## SUPPLIED ENTRIES
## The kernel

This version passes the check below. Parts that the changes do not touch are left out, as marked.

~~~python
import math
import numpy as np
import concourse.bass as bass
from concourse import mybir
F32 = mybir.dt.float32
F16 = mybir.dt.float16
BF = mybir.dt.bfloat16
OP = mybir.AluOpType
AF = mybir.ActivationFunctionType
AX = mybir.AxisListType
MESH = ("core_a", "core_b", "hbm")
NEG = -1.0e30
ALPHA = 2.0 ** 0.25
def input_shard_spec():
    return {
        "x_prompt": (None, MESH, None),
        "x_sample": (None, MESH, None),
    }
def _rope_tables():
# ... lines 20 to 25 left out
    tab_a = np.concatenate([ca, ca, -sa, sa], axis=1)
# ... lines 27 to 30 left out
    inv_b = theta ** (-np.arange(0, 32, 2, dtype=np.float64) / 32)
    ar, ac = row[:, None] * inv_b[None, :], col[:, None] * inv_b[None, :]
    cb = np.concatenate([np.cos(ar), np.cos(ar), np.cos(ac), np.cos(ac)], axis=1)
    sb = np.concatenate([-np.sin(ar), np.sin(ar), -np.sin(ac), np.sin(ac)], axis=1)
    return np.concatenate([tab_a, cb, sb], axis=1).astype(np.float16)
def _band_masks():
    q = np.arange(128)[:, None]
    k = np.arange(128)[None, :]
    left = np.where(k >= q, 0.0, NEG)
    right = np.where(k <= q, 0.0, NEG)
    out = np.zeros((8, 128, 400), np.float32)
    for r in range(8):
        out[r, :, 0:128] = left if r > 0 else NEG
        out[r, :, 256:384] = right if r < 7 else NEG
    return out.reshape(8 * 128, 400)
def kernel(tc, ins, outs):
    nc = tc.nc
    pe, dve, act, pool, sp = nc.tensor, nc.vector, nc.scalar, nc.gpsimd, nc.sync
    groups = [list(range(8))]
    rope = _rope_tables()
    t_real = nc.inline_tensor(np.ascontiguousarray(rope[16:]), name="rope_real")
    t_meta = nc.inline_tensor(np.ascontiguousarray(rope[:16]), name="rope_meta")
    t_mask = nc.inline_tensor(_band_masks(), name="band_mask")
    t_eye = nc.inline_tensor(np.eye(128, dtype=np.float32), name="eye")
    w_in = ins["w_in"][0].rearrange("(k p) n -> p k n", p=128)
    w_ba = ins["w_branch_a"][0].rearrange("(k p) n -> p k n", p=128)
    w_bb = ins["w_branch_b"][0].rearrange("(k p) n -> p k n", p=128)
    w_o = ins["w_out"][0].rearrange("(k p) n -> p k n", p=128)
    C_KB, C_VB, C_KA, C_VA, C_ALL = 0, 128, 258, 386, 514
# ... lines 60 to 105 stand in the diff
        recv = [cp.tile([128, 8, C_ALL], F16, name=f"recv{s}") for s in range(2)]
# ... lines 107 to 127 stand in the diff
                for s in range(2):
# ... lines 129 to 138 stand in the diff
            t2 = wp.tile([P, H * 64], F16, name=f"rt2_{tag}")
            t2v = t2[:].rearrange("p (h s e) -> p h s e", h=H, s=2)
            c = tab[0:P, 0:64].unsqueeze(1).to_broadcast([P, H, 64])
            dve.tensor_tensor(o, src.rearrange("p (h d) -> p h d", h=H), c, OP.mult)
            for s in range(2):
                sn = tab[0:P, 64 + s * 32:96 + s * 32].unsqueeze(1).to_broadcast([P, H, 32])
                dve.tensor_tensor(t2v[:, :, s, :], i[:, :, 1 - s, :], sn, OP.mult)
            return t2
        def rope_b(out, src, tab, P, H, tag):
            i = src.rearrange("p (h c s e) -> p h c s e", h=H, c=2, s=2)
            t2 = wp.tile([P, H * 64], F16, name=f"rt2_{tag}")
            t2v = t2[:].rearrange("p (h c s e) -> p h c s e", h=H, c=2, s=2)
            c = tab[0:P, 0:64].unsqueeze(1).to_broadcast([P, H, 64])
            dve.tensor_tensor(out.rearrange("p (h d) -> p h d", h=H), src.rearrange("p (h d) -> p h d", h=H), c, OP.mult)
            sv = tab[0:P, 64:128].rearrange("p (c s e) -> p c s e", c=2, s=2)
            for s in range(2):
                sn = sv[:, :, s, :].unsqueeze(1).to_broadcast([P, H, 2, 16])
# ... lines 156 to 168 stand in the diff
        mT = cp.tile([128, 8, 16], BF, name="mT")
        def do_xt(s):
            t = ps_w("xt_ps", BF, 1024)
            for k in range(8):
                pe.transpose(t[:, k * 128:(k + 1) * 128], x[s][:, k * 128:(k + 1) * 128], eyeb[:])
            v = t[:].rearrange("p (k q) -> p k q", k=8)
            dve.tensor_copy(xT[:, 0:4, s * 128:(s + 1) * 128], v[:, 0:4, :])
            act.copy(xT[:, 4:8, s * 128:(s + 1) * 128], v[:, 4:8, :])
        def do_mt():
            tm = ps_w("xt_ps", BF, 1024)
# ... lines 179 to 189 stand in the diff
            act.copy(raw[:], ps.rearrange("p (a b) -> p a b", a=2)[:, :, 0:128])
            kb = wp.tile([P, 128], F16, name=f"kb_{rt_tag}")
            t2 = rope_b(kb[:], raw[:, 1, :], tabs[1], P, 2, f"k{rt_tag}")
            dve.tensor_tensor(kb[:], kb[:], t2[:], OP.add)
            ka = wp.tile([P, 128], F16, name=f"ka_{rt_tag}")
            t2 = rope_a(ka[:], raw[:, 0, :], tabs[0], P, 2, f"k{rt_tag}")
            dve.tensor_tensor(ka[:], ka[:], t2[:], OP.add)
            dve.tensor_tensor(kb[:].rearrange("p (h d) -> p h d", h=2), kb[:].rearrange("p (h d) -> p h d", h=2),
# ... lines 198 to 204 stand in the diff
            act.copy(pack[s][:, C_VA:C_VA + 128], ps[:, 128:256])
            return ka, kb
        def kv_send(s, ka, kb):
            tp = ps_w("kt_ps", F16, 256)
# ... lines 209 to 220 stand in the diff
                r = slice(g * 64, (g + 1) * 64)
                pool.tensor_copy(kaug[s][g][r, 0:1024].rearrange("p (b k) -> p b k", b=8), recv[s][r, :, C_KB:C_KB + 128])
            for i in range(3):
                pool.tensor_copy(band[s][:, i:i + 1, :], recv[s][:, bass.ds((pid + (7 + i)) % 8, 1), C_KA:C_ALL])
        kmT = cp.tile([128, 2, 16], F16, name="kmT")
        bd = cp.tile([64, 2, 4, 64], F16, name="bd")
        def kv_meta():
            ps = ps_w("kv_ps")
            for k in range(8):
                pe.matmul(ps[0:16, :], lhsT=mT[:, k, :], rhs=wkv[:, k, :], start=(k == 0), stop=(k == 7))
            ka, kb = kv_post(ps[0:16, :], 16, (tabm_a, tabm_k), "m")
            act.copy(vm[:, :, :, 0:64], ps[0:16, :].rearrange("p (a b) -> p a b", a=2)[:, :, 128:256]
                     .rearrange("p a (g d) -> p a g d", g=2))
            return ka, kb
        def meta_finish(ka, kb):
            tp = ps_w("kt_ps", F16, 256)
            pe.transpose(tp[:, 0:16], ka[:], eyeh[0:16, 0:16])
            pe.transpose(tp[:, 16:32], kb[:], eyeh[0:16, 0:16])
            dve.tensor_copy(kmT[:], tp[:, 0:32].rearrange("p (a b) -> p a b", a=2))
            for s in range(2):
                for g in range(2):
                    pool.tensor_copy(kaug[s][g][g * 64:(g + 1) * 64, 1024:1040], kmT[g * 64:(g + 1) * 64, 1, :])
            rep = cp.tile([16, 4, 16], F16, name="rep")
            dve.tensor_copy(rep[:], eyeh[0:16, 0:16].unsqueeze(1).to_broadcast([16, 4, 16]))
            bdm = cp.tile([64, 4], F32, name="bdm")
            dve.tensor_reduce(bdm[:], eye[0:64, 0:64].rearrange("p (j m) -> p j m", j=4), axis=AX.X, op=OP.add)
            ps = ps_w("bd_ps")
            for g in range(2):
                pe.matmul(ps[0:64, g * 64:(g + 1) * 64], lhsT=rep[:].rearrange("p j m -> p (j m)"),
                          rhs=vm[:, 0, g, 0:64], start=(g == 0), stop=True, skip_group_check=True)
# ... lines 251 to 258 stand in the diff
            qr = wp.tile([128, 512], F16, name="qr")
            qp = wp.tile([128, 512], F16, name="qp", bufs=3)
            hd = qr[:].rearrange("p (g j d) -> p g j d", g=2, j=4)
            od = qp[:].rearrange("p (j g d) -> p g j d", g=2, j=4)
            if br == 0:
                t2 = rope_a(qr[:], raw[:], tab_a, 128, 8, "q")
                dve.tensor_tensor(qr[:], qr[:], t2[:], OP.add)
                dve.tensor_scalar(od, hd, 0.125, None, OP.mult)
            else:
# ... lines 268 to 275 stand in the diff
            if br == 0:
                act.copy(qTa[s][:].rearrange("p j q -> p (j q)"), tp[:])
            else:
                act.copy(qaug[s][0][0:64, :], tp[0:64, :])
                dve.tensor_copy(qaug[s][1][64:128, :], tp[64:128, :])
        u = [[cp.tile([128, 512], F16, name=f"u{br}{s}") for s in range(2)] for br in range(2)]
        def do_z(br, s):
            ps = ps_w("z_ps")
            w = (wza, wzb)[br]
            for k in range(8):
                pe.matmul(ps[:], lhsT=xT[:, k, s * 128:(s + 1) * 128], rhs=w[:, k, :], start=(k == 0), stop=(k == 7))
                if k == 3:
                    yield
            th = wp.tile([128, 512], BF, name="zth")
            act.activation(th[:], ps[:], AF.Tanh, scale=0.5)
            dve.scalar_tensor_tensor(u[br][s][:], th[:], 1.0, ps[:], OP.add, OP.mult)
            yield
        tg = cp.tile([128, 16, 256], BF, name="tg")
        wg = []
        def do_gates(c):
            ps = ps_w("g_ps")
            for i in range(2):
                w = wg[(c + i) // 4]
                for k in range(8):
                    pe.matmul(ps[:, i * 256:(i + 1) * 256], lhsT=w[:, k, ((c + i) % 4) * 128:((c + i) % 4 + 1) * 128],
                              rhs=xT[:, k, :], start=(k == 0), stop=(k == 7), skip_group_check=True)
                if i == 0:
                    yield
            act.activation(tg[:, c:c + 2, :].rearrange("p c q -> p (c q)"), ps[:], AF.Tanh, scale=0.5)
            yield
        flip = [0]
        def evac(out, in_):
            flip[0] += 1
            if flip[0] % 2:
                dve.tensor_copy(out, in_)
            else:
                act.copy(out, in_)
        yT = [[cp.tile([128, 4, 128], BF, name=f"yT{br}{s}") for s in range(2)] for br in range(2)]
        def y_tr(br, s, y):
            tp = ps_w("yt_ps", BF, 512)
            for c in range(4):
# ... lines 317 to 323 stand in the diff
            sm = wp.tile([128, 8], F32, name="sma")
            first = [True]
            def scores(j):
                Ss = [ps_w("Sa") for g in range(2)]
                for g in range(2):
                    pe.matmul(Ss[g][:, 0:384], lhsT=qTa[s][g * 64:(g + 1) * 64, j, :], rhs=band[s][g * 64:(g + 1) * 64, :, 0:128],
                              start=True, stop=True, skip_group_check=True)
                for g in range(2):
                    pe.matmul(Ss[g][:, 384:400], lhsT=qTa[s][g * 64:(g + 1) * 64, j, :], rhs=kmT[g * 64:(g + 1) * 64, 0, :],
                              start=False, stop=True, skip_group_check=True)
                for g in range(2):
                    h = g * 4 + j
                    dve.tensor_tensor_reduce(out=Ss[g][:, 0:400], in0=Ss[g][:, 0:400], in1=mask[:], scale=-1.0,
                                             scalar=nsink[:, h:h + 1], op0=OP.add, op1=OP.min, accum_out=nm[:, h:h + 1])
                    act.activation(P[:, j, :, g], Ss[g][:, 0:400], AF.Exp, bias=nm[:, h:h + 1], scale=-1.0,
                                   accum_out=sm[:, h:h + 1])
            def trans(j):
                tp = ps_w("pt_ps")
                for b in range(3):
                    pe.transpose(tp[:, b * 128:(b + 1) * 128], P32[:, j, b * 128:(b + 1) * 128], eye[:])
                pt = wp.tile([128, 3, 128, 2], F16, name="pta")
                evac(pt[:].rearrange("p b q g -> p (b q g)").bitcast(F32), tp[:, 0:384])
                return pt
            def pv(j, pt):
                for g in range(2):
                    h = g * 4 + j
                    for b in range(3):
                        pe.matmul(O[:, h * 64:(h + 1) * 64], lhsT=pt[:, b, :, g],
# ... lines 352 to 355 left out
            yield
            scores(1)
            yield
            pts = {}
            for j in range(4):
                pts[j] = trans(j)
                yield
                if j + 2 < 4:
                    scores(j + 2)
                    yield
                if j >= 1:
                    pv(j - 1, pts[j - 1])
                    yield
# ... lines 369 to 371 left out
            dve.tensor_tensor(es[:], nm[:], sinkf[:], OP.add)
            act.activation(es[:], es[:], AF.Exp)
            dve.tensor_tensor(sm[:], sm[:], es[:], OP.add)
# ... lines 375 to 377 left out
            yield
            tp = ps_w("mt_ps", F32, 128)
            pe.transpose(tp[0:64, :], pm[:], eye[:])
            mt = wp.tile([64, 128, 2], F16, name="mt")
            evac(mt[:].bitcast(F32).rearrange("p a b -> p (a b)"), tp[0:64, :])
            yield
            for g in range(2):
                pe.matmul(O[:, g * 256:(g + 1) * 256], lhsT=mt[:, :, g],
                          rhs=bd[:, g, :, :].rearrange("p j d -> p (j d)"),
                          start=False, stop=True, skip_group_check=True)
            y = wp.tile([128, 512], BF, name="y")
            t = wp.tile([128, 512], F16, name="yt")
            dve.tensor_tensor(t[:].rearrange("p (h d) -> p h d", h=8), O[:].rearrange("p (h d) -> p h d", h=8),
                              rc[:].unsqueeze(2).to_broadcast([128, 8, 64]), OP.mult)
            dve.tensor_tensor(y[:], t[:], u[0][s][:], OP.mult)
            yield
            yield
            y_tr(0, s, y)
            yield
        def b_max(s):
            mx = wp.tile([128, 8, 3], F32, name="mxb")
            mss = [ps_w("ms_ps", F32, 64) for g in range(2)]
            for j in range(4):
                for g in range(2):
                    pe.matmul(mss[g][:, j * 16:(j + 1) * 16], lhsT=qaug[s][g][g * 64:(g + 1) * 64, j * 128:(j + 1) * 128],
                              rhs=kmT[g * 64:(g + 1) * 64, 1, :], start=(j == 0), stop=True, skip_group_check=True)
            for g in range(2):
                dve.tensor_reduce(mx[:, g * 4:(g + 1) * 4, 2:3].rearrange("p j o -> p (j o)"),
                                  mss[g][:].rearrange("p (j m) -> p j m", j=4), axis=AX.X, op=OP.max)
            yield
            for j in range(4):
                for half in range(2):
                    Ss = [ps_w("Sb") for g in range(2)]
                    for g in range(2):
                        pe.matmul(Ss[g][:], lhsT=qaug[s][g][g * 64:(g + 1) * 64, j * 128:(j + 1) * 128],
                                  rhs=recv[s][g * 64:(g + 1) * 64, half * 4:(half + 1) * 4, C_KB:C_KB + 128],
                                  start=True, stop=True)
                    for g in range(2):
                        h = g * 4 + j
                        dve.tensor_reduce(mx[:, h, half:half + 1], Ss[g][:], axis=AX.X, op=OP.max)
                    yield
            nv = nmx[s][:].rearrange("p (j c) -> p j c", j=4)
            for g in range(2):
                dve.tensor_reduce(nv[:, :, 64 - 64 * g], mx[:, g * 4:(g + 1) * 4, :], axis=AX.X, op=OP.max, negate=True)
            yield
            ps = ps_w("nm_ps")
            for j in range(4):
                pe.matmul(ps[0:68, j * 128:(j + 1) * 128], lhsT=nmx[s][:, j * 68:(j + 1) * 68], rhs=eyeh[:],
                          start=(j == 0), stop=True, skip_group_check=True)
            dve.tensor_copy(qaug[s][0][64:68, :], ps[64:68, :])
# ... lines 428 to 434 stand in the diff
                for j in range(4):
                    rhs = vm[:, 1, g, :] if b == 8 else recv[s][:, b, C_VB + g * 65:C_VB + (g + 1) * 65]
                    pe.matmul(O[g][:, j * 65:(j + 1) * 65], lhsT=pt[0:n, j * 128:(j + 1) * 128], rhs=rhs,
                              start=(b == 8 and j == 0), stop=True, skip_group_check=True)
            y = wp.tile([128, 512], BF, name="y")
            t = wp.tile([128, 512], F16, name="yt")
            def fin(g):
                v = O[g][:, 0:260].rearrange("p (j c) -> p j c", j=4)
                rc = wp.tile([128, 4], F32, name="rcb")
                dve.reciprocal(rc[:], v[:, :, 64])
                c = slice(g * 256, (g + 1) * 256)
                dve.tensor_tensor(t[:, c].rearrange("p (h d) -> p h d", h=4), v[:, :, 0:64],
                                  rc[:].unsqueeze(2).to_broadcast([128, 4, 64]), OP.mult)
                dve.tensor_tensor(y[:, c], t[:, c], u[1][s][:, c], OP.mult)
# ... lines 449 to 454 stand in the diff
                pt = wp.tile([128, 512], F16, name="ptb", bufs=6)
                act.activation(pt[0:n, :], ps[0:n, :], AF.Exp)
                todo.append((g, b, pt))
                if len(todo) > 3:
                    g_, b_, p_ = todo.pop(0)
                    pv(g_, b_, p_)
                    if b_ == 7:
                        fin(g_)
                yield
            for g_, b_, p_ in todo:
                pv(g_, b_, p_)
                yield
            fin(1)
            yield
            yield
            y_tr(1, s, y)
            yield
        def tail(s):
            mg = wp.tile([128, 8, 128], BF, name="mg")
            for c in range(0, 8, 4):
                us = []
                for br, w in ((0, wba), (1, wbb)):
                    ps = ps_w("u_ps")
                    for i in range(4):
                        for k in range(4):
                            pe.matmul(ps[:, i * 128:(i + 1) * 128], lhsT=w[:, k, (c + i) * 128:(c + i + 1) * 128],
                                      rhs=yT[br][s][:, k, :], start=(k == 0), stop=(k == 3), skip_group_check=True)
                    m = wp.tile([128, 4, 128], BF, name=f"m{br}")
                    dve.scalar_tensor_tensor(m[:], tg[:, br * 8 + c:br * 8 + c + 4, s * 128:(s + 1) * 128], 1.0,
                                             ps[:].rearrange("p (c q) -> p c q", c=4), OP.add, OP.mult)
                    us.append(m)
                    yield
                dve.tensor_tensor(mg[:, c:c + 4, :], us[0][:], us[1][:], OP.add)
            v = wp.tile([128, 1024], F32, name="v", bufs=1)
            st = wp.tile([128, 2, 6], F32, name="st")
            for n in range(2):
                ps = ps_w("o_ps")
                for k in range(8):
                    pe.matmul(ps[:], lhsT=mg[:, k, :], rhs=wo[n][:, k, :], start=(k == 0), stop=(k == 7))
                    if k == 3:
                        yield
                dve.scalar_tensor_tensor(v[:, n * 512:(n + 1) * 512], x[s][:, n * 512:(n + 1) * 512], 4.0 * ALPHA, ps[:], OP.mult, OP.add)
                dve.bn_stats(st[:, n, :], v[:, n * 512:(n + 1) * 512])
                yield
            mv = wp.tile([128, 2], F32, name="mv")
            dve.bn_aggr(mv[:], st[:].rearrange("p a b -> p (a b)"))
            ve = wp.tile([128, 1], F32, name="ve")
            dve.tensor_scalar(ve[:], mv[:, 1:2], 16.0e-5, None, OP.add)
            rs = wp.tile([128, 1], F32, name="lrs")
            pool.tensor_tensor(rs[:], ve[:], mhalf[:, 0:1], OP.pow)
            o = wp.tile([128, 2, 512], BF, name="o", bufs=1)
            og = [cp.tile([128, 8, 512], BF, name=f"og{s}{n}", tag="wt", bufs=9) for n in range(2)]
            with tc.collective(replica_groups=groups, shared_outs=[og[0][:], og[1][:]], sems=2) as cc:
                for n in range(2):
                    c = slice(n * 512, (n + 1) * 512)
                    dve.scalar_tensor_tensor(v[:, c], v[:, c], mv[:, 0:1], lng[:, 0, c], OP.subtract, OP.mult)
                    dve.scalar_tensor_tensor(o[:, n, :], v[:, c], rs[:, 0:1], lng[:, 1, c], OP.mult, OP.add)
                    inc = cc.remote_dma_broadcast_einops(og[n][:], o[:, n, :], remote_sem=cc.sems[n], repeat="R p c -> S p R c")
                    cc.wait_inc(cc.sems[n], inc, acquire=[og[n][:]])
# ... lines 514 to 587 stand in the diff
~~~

## ACTIVITY
Pull out all lines in the data above that include "slice".

## WRITTEN SOLUTION
                r = slice(g * 64, (g + 1) * 64)
                c = slice(g * 256, (g + 1) * 256)
                    c = slice(n * 512, (n + 1) * 512)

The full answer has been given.